## Work to be completed
All that should be output is the block of lines below from the line with "become one generator." to the line with "2. Space. big", both included, exactly as written.

Dataset items
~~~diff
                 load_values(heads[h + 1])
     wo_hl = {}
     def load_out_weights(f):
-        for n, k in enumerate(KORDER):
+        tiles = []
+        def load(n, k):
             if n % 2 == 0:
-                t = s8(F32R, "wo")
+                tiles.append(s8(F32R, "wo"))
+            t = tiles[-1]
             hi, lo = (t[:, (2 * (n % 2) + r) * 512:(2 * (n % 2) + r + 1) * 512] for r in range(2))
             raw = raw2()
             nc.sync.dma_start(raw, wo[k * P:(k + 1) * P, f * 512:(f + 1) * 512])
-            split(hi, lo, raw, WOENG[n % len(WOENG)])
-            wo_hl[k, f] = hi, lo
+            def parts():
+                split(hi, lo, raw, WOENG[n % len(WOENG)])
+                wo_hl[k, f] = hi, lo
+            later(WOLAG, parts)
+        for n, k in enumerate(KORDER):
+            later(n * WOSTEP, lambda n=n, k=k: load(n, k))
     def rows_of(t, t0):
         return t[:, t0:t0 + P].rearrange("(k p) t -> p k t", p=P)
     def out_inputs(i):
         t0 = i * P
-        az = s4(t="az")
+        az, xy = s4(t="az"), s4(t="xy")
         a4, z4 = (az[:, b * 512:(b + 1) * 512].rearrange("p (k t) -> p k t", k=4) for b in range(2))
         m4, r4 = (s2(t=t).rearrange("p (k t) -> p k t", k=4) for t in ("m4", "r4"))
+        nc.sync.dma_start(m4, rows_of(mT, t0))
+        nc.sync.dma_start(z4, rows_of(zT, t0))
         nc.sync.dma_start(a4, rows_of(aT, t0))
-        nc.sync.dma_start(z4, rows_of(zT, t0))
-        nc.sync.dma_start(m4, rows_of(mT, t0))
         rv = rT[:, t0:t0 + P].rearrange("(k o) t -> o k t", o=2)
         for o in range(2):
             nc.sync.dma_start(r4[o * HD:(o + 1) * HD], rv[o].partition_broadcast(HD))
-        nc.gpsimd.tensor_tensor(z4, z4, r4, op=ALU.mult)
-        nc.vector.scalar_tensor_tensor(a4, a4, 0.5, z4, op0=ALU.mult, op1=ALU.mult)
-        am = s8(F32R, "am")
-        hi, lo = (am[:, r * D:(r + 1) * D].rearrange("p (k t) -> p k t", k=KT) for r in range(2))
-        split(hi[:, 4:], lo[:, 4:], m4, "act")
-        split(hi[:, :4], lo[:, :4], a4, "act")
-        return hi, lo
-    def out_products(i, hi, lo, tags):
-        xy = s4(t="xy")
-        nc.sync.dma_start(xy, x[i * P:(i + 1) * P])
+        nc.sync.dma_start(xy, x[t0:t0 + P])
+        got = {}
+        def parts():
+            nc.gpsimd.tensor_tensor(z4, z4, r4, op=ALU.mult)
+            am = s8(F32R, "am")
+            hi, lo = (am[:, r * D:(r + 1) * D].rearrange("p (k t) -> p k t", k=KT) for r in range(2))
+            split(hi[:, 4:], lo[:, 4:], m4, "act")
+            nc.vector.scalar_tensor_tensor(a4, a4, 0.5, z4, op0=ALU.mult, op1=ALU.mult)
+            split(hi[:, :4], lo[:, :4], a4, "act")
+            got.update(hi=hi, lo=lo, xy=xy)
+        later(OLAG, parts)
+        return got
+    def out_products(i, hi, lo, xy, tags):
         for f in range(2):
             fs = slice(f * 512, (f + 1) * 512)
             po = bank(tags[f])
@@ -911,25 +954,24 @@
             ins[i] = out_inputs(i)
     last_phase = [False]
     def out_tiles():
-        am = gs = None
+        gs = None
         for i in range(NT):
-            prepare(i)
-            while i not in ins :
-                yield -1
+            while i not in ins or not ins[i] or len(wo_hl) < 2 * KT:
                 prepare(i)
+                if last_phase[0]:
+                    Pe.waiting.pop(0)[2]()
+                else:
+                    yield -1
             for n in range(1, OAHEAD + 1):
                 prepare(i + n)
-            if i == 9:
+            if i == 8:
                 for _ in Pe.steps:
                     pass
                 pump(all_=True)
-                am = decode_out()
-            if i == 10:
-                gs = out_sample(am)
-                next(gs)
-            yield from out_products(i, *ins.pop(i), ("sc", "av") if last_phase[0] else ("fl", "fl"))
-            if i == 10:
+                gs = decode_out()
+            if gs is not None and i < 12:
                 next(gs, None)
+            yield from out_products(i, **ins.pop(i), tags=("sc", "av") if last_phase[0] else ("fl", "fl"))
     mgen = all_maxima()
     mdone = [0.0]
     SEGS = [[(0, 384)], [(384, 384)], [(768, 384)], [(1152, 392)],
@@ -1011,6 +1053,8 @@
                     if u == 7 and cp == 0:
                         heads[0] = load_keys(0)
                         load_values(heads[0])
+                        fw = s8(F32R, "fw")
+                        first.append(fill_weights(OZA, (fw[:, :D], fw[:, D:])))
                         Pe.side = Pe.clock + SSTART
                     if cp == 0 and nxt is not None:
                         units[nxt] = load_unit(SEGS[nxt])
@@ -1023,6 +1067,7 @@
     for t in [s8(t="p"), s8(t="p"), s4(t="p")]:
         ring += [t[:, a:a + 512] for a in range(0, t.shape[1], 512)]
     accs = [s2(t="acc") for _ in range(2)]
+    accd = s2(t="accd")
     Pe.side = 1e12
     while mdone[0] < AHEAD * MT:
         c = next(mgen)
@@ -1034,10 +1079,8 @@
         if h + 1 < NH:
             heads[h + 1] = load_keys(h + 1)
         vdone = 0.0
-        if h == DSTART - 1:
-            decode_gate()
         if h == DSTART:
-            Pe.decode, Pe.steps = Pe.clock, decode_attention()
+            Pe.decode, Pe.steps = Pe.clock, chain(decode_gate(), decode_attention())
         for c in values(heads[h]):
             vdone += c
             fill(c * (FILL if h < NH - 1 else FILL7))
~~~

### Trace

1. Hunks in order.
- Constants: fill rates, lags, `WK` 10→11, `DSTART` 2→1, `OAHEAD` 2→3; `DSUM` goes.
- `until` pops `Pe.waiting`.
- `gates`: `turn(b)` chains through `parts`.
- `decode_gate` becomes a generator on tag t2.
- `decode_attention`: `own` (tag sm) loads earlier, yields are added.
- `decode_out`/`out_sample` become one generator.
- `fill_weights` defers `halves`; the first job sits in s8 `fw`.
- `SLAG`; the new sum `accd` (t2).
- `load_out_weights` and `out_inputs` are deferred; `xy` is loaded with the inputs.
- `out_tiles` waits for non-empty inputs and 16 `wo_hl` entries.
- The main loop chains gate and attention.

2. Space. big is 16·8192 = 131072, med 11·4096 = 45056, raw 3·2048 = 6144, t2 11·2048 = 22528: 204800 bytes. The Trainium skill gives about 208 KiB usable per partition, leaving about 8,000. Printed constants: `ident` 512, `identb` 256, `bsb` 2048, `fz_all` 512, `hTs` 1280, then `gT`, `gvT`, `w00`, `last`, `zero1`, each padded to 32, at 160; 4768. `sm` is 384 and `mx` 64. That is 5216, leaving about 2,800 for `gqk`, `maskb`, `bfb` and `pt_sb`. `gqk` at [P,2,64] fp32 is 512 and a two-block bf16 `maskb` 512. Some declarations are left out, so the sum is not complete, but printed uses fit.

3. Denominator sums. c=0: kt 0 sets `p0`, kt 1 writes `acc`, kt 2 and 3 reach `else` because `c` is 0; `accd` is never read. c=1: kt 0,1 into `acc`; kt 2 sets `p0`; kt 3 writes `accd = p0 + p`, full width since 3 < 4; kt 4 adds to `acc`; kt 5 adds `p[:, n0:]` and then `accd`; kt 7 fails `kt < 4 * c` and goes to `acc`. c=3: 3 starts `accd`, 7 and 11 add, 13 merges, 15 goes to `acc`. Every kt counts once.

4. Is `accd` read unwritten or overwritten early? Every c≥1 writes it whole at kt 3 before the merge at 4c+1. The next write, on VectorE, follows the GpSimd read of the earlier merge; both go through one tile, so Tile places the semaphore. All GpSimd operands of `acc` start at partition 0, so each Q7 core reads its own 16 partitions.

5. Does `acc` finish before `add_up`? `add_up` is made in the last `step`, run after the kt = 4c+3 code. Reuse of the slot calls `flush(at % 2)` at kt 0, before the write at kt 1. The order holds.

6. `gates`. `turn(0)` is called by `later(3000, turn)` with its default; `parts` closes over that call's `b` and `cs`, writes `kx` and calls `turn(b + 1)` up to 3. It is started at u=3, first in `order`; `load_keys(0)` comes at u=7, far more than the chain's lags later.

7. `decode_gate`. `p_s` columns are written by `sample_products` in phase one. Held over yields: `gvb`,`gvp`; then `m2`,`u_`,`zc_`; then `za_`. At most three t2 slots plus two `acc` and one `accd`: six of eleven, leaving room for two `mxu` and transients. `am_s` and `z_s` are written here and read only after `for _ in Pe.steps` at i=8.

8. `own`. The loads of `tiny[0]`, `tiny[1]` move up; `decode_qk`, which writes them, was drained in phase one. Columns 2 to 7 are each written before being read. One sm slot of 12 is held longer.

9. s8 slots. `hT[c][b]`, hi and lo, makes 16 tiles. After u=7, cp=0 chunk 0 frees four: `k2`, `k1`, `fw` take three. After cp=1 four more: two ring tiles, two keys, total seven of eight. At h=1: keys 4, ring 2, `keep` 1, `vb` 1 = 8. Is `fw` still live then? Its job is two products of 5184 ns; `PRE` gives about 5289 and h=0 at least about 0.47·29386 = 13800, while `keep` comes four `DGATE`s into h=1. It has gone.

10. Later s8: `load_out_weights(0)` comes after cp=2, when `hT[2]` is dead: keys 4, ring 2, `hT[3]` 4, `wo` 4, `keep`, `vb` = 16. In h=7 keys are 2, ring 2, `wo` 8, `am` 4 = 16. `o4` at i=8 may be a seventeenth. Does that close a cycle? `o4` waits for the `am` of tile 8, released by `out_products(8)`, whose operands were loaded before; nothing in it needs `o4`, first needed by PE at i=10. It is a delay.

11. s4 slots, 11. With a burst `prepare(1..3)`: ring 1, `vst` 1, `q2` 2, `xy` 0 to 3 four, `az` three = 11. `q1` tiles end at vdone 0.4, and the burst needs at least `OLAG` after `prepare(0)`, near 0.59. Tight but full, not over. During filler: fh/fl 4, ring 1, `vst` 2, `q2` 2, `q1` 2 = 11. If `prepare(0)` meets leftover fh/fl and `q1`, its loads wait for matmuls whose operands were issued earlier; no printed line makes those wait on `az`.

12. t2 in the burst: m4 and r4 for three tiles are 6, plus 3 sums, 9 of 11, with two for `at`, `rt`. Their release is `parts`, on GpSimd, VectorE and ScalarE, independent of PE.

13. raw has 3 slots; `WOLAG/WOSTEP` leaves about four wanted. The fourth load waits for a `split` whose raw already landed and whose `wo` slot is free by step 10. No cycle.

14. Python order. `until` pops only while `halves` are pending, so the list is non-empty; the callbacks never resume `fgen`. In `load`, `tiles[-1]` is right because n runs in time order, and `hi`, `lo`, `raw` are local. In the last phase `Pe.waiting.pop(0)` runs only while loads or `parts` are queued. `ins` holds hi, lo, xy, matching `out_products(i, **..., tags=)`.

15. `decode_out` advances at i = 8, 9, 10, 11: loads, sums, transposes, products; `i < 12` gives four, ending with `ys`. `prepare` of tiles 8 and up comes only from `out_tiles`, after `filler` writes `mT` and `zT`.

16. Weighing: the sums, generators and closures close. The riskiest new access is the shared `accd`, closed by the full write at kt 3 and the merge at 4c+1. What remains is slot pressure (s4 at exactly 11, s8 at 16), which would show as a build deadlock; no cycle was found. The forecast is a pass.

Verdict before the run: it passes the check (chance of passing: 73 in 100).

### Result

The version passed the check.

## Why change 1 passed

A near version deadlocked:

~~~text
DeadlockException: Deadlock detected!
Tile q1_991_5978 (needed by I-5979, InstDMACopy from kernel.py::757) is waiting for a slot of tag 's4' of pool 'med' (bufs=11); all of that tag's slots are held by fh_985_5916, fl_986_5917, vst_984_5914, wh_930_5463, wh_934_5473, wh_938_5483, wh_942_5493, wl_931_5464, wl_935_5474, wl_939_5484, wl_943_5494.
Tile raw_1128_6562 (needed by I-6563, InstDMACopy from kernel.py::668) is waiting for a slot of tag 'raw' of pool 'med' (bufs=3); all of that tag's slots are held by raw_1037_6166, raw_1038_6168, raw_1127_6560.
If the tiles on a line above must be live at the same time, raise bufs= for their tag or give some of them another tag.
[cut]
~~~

## Response to this exercise
- `decode_out`/`out_sample` become one generator.
- `fill_weights` defers `halves`; the first job sits in s8 `fw`.
- `SLAG`; the new sum `accd` (t2).
- `load_out_weights` and `out_inputs` are deferred; `xy` is loaded with the inputs.
- `out_tiles` waits for non-empty inputs and 16 `wo_hl` entries.
- The main loop chains gate and attention.

2. Space. big is 16·8192 = 131072, med 11·4096 = 45056, raw 3·2048 = 6144, t2 11·2048 = 22528: 204800 bytes. The Trainium skill gives about 208 KiB usable per partition, leaving about 8,000. Printed constants: `ident` 512, `identb` 256, `bsb` 2048, `fz_all` 512, `hTs` 1280, then `gT`, `gvT`, `w00`, `last`, `zero1`, each padded to 32, at 160; 4768. `sm` is 384 and `mx` 64. That is 5216, leaving about 2,800 for `gqk`, `maskb`, `bfb` and `pt_sb`. `gqk` at [P,2,64] fp32 is 512 and a two-block bf16 `maskb` 512. Some declarations are left out, so the sum is not complete, but printed uses fit.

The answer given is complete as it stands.